WHAT IS BEING ASKED:
Return verbatim every line from the first line of the data below to the line that contains "and not less.", inclusive, and no further.

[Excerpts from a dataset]
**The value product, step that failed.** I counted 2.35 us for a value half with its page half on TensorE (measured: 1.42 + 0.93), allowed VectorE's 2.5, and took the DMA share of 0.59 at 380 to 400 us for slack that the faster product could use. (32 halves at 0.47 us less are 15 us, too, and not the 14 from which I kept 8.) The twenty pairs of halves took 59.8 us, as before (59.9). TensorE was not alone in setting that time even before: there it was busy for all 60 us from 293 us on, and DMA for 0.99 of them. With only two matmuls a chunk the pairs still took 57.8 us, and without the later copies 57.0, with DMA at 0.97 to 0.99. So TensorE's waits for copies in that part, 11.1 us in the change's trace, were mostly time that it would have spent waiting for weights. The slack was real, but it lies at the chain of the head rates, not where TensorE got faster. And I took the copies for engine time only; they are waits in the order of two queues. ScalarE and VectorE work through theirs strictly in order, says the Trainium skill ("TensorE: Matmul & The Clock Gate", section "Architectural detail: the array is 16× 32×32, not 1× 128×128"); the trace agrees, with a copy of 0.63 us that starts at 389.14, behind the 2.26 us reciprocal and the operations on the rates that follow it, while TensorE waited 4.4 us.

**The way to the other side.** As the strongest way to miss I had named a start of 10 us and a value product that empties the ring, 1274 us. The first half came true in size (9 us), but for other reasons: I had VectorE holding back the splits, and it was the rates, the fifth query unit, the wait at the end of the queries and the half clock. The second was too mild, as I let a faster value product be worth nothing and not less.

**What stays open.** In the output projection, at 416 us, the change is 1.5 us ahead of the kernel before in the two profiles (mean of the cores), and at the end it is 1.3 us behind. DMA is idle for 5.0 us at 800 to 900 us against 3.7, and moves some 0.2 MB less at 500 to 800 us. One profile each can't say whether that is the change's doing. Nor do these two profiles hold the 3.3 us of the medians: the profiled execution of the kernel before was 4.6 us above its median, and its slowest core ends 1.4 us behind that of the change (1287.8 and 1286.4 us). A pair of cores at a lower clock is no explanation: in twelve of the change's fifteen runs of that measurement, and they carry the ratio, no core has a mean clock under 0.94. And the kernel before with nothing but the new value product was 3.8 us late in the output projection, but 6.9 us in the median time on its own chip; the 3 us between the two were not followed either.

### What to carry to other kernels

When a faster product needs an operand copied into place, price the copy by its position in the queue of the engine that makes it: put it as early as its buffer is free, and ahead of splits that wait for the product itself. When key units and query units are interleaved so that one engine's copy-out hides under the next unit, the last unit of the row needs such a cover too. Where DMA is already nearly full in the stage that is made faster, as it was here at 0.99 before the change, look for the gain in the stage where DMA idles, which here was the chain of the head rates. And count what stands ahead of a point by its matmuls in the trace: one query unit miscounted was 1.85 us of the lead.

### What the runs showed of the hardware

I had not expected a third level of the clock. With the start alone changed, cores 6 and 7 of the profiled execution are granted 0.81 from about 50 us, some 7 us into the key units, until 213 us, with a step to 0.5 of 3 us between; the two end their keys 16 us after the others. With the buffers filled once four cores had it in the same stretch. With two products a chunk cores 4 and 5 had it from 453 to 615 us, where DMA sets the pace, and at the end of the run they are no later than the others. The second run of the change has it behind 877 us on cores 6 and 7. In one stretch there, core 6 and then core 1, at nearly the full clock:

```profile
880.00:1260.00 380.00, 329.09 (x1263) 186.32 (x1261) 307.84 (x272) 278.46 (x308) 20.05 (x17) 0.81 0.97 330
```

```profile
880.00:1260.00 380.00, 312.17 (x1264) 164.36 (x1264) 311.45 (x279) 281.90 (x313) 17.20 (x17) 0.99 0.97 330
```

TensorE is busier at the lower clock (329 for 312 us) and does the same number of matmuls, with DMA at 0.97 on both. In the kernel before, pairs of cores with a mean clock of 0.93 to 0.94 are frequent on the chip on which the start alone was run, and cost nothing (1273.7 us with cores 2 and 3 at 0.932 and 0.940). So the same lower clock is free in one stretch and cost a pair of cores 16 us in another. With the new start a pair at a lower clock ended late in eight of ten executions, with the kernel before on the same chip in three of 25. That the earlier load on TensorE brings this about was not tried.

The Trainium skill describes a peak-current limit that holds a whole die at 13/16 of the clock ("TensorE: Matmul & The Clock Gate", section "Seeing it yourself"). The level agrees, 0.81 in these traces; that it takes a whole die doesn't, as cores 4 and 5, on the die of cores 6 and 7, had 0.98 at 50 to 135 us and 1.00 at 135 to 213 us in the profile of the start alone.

EXERCISE RESPONSE:
**The value product, step that failed.** I counted 2.35 us for a value half with its page half on TensorE (measured: 1.42 + 0.93), allowed VectorE's 2.5, and took the DMA share of 0.59 at 380 to 400 us for slack that the faster product could use. (32 halves at 0.47 us less are 15 us, too, and not the 14 from which I kept 8.) The twenty pairs of halves took 59.8 us, as before (59.9). TensorE was not alone in setting that time even before: there it was busy for all 60 us from 293 us on, and DMA for 0.99 of them. With only two matmuls a chunk the pairs still took 57.8 us, and without the later copies 57.0, with DMA at 0.97 to 0.99. So TensorE's waits for copies in that part, 11.1 us in the change's trace, were mostly time that it would have spent waiting for weights. The slack was real, but it lies at the chain of the head rates, not where TensorE got faster. And I took the copies for engine time only; they are waits in the order of two queues. ScalarE and VectorE work through theirs strictly in order, says the Trainium skill ("TensorE: Matmul & The Clock Gate", section "Architectural detail: the array is 16× 32×32, not 1× 128×128"); the trace agrees, with a copy of 0.63 us that starts at 389.14, behind the 2.26 us reciprocal and the operations on the rates that follow it, while TensorE waited 4.4 us.

**The way to the other side.** As the strongest way to miss I had named a start of 10 us and a value product that empties the ring, 1274 us. The first half came true in size (9 us), but for other reasons: I had VectorE holding back the splits, and it was the rates, the fifth query unit, the wait at the end of the queries and the half clock. The second was too mild, as I let a faster value product be worth nothing and not less.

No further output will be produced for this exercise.